Task brief.
In the entries below, the word "gates" appears on some lines. Copy each of those lines.

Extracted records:

__________

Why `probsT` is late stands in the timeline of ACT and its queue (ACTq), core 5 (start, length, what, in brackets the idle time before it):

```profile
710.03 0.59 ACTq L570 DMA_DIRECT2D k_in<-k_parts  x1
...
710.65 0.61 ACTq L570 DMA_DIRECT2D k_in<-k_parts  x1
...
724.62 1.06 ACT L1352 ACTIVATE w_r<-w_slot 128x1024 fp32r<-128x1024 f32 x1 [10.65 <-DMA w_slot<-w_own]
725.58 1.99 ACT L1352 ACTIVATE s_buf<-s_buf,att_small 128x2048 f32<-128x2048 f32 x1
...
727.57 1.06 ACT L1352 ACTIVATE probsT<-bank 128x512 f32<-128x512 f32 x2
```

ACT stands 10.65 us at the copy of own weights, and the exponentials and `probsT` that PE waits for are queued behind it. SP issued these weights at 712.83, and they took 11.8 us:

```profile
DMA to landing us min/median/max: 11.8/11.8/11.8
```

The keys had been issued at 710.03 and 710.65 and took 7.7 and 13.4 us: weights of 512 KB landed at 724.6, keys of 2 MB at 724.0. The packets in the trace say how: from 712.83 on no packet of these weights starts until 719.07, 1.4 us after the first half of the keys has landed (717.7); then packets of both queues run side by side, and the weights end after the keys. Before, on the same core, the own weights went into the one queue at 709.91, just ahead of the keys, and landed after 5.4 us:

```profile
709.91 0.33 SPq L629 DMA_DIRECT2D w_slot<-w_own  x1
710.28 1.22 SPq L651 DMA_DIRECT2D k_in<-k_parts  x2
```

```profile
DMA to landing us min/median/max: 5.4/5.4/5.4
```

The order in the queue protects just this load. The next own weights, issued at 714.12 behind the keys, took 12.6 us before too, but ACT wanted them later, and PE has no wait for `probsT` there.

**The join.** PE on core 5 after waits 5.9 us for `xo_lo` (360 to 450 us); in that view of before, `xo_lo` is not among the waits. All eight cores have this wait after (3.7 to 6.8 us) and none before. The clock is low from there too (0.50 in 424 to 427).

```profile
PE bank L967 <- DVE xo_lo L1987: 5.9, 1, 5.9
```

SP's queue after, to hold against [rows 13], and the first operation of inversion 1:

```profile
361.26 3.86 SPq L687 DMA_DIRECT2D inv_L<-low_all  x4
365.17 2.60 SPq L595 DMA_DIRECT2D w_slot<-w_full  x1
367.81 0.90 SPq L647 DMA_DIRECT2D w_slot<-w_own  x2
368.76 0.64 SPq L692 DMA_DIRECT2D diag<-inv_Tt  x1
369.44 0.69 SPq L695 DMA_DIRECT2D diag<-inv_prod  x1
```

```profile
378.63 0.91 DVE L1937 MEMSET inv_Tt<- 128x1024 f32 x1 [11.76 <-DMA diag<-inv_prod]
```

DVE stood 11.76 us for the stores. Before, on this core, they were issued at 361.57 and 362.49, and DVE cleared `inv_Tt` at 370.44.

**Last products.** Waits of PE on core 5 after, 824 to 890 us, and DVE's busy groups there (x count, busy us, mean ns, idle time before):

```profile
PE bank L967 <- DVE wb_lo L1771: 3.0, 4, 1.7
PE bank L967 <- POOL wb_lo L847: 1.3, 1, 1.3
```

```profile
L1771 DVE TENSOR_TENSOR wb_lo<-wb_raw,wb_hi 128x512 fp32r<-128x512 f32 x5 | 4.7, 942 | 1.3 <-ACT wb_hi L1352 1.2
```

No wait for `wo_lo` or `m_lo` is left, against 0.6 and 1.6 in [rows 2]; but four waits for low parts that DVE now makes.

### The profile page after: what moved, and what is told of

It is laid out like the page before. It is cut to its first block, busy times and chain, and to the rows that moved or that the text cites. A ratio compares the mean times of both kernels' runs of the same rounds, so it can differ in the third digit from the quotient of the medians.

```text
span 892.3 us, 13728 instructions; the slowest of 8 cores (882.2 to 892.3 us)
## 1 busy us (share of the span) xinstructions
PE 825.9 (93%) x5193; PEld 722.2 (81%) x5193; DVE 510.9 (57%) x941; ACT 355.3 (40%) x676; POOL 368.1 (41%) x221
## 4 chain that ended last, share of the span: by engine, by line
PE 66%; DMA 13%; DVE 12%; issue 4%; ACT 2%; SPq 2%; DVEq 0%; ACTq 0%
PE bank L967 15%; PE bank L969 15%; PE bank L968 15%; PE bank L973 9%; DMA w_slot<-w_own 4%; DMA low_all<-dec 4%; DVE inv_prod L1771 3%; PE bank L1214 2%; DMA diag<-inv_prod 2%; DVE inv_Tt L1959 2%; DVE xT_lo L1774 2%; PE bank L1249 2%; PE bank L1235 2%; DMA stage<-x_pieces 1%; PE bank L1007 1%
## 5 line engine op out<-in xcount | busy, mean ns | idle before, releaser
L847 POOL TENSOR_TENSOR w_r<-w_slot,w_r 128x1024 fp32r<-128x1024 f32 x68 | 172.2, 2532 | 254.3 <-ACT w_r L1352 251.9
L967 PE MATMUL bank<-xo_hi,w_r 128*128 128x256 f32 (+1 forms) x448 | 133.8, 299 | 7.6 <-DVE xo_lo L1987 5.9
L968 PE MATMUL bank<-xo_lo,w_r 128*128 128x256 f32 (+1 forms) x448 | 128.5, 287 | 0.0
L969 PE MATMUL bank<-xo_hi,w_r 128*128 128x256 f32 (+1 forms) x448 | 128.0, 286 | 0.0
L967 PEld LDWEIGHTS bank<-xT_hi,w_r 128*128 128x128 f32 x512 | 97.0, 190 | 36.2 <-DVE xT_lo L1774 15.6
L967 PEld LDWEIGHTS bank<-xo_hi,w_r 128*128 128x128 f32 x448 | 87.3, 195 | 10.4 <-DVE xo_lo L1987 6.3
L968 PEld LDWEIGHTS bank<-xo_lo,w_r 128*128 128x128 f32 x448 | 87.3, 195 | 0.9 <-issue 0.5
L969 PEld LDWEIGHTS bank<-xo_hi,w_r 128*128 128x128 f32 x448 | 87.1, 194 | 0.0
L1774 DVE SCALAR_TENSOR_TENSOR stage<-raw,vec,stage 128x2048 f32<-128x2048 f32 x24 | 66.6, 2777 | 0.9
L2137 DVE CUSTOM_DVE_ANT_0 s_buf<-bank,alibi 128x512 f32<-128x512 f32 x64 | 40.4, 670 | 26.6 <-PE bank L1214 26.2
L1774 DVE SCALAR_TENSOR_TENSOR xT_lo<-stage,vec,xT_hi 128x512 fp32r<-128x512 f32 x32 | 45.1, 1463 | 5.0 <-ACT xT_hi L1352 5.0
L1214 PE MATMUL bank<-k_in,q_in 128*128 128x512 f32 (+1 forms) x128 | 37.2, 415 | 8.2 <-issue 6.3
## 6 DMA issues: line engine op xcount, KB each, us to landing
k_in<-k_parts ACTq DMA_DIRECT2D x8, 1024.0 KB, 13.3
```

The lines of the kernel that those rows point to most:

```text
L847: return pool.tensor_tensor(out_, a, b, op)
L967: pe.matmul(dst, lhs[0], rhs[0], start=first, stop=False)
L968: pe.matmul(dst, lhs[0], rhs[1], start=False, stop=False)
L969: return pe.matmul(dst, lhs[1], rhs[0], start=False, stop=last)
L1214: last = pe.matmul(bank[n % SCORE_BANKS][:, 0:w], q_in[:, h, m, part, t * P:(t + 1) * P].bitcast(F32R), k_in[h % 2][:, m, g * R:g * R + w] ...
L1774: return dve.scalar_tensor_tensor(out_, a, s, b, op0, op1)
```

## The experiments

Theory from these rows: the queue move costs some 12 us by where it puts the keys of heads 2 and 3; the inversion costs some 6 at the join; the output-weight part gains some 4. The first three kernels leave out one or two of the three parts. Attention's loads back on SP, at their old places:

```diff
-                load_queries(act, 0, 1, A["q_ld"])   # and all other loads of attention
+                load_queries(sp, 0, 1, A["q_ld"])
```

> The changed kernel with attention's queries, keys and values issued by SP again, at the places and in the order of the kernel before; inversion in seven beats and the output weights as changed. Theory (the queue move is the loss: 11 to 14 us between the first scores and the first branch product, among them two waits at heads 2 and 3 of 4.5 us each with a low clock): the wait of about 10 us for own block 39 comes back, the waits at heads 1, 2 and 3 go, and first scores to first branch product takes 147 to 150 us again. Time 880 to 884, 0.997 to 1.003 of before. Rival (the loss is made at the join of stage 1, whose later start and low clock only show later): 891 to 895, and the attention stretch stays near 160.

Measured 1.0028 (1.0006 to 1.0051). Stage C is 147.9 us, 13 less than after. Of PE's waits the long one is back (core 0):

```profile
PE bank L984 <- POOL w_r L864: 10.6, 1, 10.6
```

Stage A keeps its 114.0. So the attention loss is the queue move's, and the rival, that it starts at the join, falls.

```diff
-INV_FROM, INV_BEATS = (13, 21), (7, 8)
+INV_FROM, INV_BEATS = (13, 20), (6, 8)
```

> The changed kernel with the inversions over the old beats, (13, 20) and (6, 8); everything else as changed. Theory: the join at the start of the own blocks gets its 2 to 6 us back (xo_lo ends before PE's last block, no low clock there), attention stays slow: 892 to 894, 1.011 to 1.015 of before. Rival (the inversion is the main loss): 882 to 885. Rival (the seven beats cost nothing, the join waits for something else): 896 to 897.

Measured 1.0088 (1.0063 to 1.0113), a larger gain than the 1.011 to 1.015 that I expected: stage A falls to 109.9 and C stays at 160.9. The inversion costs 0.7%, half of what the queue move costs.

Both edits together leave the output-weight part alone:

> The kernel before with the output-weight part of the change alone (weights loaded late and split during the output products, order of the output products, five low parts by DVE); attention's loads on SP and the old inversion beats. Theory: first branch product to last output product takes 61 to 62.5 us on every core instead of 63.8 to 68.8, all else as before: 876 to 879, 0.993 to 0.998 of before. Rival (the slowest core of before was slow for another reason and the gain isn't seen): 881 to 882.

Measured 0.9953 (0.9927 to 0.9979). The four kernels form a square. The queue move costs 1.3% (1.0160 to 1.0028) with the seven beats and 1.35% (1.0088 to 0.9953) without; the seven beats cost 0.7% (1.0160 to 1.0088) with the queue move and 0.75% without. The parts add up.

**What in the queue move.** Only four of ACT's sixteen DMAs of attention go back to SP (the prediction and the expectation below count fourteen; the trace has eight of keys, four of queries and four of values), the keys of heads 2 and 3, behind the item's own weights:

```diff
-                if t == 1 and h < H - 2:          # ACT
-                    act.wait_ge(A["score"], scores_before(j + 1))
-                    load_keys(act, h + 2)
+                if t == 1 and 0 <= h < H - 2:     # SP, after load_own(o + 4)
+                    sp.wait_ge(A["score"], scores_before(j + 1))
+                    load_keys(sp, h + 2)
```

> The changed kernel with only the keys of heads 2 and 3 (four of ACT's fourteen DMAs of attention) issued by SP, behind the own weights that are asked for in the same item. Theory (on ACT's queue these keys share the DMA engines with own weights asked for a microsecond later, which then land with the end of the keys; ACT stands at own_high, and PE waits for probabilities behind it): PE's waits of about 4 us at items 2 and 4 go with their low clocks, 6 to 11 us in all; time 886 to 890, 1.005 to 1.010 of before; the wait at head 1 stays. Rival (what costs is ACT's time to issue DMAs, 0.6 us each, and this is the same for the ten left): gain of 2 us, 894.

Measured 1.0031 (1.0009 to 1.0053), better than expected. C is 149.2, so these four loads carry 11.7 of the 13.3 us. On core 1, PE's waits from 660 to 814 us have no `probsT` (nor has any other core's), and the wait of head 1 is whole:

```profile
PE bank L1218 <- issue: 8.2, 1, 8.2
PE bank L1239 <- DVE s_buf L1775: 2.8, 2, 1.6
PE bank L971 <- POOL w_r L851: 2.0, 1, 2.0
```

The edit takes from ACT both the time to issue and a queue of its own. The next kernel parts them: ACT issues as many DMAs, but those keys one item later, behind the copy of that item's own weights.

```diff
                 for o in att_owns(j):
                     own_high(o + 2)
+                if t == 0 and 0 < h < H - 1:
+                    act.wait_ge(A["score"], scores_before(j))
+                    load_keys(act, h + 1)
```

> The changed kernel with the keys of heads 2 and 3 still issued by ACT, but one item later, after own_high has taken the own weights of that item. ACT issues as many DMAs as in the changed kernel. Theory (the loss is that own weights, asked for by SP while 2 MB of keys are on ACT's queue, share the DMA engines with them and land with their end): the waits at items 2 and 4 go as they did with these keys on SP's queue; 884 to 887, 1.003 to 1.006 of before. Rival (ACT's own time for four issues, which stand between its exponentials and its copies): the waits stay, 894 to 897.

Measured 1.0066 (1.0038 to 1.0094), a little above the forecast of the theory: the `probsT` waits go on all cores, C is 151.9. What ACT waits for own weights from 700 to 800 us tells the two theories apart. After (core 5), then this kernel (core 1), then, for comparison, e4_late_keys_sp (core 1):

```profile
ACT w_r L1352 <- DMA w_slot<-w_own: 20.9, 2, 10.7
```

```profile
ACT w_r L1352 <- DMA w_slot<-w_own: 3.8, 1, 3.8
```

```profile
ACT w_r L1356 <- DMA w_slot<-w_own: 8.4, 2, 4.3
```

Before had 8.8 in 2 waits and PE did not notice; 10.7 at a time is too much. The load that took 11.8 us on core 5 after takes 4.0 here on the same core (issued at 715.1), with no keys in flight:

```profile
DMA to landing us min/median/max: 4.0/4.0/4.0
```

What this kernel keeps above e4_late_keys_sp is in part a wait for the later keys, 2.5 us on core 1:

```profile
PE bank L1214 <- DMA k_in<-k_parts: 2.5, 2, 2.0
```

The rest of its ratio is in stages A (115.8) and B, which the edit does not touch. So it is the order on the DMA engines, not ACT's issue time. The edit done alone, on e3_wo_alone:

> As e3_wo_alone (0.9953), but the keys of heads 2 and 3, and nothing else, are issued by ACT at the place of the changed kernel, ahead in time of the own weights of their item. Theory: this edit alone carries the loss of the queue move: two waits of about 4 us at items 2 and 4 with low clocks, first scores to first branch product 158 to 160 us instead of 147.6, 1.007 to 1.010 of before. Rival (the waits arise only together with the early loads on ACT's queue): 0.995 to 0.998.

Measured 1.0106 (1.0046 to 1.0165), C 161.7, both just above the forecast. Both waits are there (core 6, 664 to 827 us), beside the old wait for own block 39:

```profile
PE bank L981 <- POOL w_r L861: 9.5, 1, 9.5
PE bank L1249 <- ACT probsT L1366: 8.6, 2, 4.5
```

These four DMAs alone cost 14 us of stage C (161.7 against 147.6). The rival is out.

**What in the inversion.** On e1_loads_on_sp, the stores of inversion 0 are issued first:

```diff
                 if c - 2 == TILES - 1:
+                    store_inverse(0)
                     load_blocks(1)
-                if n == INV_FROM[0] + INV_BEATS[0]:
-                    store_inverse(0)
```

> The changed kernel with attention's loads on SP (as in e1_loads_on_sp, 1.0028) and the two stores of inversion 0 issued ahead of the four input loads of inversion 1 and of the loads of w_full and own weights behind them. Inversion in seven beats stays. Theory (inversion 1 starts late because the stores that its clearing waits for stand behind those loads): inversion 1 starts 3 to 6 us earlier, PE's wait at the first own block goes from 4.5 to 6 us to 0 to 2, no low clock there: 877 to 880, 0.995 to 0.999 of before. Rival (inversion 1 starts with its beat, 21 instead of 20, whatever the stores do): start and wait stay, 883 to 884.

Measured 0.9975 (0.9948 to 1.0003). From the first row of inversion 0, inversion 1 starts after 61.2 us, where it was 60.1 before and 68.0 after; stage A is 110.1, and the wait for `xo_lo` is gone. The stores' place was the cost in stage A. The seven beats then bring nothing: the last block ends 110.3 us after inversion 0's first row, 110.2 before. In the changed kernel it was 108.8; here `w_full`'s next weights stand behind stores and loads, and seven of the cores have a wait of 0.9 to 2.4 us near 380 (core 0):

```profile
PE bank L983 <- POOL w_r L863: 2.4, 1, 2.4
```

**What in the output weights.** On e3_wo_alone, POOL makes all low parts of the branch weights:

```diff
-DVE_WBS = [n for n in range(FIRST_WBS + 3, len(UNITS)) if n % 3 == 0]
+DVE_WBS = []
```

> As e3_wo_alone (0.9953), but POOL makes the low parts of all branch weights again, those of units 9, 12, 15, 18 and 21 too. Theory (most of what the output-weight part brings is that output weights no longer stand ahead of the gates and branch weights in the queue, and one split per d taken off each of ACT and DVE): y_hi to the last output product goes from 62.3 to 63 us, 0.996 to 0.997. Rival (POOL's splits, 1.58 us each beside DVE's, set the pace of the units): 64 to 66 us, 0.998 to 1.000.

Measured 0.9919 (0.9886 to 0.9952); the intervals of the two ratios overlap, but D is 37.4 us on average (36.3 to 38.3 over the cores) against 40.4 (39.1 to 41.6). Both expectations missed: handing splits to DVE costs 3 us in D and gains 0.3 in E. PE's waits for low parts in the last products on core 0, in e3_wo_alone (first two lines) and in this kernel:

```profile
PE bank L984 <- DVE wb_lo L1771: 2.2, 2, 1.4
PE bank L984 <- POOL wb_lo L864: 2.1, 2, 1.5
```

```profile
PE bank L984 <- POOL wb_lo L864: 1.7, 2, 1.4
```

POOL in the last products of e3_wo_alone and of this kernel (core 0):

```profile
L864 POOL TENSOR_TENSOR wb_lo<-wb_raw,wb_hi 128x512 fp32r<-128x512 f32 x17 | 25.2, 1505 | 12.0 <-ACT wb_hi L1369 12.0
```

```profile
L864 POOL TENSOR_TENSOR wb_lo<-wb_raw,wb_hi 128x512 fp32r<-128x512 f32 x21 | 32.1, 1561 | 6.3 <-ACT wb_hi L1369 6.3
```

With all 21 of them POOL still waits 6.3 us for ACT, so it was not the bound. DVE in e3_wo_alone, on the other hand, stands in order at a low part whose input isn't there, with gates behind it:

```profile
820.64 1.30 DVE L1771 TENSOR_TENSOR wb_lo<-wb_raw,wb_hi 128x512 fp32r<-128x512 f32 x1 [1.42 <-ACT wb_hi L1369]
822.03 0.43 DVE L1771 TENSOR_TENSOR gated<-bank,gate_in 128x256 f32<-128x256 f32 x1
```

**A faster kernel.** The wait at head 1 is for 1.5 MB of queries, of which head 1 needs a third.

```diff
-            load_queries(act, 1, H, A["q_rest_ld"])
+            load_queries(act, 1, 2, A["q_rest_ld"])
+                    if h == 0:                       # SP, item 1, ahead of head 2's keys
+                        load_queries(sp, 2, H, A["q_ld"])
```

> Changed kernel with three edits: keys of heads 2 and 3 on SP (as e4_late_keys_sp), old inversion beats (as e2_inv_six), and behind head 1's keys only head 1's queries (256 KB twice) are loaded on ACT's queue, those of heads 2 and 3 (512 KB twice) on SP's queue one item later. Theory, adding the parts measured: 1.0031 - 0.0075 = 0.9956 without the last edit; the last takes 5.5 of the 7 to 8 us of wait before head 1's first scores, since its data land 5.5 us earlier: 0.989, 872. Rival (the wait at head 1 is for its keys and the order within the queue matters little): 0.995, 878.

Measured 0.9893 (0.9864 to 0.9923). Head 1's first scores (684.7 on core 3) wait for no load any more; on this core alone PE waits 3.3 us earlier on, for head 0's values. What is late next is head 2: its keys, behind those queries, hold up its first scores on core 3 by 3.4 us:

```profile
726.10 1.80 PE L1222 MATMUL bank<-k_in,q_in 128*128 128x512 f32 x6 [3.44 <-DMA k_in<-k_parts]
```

__________

Exercise solution.
> As e3_wo_alone (0.9953), but POOL makes the low parts of all branch weights again, those of units 9, 12, 15, 18 and 21 too. Theory (most of what the output-weight part brings is that output weights no longer stand ahead of the gates and branch weights in the queue, and one split per d taken off each of ACT and DVE): y_hi to the last output product goes from 62.3 to 63 us, 0.996 to 0.997. Rival (POOL's splits, 1.58 us each beside DVE's, set the pace of the units): 64 to 66 us, 0.998 to 1.000.
With all 21 of them POOL still waits 6.3 us for ACT, so it was not the bound. DVE in e3_wo_alone, on the other hand, stands in order at a low part whose input isn't there, with gates behind it:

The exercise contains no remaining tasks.